[Work request]
Only the lines from the one with "for name, factor" to the end of the material should be reproduced, exactly and in full, both ends included.

----

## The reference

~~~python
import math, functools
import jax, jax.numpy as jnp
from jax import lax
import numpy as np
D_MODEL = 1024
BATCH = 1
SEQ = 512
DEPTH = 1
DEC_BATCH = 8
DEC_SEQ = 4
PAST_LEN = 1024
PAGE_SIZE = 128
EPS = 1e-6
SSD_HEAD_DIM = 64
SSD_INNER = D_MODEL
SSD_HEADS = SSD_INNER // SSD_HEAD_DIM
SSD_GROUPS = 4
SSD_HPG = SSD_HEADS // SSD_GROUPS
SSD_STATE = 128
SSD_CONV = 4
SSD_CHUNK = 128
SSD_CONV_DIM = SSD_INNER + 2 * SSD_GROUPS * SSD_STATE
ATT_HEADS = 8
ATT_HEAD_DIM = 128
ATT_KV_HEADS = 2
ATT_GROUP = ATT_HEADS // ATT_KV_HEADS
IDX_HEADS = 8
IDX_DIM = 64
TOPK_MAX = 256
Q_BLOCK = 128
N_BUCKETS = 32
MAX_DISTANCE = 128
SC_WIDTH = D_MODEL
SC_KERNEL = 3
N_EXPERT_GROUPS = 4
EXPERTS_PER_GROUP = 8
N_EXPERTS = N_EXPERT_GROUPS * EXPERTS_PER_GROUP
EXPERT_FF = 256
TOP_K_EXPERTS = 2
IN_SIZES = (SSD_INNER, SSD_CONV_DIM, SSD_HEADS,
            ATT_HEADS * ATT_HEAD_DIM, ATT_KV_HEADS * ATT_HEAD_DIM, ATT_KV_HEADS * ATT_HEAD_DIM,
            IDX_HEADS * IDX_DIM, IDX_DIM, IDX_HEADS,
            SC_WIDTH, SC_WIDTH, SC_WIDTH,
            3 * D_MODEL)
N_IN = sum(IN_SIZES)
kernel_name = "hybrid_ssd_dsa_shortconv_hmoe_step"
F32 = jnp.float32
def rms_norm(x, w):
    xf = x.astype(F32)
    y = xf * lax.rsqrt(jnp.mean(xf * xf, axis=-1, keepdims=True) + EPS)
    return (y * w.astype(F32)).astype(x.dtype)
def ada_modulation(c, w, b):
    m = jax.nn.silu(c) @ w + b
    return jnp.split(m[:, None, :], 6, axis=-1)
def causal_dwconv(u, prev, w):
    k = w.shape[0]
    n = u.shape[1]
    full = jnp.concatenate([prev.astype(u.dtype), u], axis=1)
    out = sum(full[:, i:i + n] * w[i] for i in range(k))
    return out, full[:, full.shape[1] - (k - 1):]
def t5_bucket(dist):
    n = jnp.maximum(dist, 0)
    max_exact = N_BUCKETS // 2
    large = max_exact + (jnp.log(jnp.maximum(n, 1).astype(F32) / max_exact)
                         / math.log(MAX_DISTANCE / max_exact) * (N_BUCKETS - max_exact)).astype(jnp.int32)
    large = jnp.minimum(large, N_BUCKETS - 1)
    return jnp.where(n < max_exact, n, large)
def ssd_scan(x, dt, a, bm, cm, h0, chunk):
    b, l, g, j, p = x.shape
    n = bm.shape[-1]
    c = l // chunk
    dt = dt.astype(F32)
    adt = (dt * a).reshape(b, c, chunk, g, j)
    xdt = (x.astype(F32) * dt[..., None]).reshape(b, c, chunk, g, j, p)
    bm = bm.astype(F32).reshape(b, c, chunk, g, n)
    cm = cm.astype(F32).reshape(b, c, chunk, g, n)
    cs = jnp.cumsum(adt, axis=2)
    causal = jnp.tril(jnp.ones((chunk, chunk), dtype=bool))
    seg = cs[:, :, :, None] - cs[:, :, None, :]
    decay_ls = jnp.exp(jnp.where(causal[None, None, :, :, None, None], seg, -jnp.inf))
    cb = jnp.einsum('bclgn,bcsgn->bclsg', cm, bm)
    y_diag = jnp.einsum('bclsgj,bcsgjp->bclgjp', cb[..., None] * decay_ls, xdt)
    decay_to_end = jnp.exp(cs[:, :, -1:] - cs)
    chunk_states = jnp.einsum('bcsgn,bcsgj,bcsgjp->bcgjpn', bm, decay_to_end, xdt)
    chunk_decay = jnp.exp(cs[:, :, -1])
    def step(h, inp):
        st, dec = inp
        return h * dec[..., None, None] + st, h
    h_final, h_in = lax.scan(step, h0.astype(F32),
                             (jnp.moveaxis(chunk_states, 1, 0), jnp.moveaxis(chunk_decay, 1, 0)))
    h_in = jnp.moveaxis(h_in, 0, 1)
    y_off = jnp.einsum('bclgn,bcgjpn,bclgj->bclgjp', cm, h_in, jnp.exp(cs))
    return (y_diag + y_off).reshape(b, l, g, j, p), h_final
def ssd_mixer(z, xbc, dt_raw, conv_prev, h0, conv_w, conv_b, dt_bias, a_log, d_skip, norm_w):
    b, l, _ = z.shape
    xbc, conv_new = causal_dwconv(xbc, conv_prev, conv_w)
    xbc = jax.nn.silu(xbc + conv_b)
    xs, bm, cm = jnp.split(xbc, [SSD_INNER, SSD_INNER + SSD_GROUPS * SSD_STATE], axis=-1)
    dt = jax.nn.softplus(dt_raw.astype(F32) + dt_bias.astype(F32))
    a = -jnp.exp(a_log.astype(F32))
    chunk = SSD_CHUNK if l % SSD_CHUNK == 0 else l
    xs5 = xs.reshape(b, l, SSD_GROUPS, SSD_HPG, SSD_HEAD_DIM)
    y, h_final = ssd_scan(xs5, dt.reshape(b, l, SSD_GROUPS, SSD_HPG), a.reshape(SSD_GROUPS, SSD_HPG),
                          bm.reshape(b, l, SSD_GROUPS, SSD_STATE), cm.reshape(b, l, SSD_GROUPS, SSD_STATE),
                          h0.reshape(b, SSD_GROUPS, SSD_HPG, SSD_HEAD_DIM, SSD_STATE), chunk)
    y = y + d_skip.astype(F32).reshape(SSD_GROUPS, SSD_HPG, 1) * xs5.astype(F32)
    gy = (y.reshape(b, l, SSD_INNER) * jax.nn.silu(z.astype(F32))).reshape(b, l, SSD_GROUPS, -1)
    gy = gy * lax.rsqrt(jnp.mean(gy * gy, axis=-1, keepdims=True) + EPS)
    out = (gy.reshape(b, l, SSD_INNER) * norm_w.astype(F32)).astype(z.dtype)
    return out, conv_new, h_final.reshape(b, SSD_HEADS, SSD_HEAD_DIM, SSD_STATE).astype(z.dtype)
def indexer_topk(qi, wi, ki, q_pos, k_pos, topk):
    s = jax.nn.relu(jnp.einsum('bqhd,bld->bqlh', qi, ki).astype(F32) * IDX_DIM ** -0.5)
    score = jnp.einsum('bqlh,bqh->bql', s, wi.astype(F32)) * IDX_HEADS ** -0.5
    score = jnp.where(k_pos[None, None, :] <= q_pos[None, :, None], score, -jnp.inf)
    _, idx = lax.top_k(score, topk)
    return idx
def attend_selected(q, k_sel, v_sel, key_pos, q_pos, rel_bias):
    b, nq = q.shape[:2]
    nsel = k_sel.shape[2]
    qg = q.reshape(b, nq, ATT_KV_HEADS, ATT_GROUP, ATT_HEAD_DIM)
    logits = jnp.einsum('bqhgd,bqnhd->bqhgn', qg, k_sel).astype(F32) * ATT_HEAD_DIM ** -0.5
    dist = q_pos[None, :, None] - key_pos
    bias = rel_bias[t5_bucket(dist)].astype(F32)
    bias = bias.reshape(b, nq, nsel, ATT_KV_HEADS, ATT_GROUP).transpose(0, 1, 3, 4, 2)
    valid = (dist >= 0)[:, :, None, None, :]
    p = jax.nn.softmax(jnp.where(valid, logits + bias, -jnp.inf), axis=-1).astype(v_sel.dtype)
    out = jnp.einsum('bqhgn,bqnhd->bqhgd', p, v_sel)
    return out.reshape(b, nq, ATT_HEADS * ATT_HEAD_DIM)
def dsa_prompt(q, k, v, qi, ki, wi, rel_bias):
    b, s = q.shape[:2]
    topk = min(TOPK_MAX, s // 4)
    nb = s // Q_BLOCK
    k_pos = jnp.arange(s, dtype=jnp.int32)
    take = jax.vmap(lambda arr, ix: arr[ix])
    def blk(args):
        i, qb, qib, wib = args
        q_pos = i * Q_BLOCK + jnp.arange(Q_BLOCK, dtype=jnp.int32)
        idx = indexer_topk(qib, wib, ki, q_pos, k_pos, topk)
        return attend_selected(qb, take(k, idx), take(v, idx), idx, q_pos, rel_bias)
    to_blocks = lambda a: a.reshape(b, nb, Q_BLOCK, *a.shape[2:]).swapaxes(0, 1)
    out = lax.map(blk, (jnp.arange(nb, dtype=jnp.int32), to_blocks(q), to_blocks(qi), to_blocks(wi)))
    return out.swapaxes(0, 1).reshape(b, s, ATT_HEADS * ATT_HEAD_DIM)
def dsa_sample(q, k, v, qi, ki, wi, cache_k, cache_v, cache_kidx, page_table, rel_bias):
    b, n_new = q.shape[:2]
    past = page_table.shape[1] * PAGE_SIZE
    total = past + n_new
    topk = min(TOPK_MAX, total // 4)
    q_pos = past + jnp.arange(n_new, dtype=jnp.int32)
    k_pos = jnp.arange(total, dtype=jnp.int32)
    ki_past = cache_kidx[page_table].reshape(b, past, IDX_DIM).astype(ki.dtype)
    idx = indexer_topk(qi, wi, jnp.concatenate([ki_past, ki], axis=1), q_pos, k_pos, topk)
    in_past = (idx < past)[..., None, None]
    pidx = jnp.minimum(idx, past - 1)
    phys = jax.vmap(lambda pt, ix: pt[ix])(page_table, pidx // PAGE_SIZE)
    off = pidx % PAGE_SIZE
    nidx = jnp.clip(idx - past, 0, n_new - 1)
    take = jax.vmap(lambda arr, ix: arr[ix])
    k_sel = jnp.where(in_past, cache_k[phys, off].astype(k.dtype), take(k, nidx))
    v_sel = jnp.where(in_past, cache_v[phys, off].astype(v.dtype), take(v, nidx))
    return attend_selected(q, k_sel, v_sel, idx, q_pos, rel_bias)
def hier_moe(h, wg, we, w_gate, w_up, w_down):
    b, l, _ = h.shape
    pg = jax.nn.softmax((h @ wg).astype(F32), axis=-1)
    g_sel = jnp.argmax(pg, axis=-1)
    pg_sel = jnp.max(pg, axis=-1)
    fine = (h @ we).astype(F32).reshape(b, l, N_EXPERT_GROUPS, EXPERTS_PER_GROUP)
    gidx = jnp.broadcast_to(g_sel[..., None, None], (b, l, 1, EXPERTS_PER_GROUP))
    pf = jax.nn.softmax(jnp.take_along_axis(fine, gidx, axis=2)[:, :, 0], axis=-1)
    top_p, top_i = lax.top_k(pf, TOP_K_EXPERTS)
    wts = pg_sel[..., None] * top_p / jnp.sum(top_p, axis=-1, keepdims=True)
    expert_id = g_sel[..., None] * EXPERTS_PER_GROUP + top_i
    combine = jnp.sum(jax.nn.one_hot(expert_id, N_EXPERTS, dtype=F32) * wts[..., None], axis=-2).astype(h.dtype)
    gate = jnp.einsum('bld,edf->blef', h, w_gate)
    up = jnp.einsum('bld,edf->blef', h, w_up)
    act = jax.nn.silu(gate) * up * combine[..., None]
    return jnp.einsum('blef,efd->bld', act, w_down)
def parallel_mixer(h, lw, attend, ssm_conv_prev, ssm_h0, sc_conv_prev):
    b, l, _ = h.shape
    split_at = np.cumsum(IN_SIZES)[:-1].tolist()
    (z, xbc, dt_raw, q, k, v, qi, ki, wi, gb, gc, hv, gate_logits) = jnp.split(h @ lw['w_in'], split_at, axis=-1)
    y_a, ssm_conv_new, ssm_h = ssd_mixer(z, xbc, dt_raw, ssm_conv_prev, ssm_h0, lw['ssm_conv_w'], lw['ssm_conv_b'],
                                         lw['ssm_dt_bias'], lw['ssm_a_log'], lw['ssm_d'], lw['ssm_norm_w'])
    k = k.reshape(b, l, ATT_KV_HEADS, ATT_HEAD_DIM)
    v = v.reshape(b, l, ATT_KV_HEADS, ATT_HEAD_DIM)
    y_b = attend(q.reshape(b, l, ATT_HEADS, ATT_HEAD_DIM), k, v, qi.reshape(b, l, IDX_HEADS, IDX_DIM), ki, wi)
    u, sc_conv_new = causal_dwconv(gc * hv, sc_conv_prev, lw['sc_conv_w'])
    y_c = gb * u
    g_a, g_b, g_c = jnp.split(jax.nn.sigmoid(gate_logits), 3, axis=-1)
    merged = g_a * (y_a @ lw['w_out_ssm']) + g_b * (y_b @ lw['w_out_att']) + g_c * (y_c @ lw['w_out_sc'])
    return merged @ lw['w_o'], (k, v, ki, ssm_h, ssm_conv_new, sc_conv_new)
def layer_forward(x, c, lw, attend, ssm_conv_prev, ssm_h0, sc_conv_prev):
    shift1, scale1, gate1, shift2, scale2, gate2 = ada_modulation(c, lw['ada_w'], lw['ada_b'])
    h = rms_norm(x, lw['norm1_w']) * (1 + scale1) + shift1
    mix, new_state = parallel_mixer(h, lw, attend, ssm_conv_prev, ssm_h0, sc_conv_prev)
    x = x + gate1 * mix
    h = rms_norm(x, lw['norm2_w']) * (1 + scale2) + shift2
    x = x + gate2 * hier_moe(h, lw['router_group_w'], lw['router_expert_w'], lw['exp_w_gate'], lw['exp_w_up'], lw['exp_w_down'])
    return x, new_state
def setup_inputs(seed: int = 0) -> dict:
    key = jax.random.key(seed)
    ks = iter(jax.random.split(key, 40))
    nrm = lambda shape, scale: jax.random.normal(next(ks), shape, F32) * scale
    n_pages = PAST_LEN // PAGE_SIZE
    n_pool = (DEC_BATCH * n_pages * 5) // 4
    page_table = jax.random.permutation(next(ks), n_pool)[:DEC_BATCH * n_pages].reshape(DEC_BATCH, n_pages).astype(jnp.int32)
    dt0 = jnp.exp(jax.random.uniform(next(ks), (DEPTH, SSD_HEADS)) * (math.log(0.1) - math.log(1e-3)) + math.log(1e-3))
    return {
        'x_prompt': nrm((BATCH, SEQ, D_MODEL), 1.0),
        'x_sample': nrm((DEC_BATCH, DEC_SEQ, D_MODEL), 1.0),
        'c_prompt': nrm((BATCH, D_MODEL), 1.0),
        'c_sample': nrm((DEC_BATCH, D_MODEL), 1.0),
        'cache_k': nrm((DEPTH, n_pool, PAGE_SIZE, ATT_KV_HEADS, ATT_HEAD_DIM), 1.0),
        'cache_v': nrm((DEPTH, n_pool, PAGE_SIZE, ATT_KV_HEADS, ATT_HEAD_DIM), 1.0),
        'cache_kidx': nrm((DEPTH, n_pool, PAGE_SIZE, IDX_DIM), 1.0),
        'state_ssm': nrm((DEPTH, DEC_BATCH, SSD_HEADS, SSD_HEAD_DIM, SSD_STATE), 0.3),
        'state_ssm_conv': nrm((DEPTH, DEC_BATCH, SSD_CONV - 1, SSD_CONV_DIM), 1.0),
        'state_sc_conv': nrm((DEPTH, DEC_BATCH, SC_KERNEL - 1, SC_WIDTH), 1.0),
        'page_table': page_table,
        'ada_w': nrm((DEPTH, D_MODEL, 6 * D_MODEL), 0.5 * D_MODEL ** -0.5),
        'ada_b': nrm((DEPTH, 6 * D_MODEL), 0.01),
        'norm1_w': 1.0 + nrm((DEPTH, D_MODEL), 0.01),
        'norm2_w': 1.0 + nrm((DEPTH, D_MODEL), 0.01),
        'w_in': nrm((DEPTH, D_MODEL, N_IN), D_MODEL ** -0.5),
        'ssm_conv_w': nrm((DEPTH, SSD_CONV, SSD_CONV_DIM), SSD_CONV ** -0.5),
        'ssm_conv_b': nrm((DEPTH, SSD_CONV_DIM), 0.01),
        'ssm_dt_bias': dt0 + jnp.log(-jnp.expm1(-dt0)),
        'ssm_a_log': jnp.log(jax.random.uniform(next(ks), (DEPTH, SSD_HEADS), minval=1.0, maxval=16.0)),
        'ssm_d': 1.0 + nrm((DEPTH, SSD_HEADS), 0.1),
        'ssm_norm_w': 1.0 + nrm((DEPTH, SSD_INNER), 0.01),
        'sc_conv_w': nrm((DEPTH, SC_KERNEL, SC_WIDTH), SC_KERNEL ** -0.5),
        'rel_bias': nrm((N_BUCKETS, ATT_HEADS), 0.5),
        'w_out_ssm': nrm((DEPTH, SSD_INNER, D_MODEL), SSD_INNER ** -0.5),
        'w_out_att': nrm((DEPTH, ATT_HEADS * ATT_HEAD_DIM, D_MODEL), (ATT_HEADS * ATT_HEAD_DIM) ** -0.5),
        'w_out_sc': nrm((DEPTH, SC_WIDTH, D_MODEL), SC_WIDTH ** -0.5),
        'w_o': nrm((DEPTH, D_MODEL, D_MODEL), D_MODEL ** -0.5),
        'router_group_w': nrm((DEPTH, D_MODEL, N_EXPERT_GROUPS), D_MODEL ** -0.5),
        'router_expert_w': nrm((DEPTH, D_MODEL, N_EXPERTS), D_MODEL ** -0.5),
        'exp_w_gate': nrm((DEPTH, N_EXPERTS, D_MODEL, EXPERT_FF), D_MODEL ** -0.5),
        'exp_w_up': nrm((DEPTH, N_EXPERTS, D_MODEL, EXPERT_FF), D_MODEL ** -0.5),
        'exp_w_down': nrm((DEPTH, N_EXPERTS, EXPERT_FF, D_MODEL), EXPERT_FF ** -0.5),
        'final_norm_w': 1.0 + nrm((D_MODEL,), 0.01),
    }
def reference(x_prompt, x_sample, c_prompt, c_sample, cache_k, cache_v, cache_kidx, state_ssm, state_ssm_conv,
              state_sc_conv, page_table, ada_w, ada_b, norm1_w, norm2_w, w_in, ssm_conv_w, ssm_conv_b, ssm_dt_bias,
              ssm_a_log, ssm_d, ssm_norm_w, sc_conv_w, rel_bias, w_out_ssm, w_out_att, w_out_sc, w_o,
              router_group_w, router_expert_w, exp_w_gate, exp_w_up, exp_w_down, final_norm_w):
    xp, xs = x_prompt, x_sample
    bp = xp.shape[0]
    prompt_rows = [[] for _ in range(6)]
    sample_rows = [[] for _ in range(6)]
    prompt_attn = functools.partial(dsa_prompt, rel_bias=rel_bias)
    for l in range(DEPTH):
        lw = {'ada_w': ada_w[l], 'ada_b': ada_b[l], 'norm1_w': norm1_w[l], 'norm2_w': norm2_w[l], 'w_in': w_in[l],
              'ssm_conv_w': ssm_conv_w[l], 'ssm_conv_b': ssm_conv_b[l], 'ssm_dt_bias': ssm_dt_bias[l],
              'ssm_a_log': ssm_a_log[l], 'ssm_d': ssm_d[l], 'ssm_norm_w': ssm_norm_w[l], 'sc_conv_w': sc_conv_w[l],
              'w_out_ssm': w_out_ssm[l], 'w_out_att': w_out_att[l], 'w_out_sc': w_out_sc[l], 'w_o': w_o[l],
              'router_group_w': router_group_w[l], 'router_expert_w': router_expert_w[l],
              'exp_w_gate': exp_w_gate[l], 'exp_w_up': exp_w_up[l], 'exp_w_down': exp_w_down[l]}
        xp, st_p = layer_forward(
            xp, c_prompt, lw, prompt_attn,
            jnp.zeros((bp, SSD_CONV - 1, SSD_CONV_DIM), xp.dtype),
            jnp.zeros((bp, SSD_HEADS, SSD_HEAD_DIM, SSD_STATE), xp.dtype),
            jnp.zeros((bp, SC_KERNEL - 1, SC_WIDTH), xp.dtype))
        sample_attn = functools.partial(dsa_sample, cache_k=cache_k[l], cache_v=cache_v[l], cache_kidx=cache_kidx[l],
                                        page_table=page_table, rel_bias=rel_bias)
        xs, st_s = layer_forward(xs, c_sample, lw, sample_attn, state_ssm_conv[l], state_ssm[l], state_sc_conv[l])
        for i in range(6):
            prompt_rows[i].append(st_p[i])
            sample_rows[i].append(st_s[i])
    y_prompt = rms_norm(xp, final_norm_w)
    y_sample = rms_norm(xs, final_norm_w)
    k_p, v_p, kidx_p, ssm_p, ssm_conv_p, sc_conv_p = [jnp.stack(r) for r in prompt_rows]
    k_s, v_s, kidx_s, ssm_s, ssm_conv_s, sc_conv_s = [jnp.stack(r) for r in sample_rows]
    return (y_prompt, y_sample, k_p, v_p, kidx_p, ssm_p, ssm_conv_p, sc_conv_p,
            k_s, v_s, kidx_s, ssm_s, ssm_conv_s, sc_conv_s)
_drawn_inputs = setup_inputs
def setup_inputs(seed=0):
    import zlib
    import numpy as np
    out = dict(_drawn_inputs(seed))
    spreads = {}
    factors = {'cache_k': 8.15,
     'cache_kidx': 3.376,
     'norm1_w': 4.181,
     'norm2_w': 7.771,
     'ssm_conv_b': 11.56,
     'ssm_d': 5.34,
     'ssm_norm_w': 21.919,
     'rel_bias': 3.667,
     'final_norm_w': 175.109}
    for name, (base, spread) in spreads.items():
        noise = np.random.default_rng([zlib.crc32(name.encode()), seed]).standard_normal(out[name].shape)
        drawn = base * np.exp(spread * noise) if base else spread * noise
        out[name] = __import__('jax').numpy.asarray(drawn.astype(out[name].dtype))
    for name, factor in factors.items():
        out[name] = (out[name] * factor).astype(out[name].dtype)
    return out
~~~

----

[Answer space]
    for name, factor in factors.items():
        out[name] = (out[name] * factor).astype(out[name].dtype)
    return out
~~~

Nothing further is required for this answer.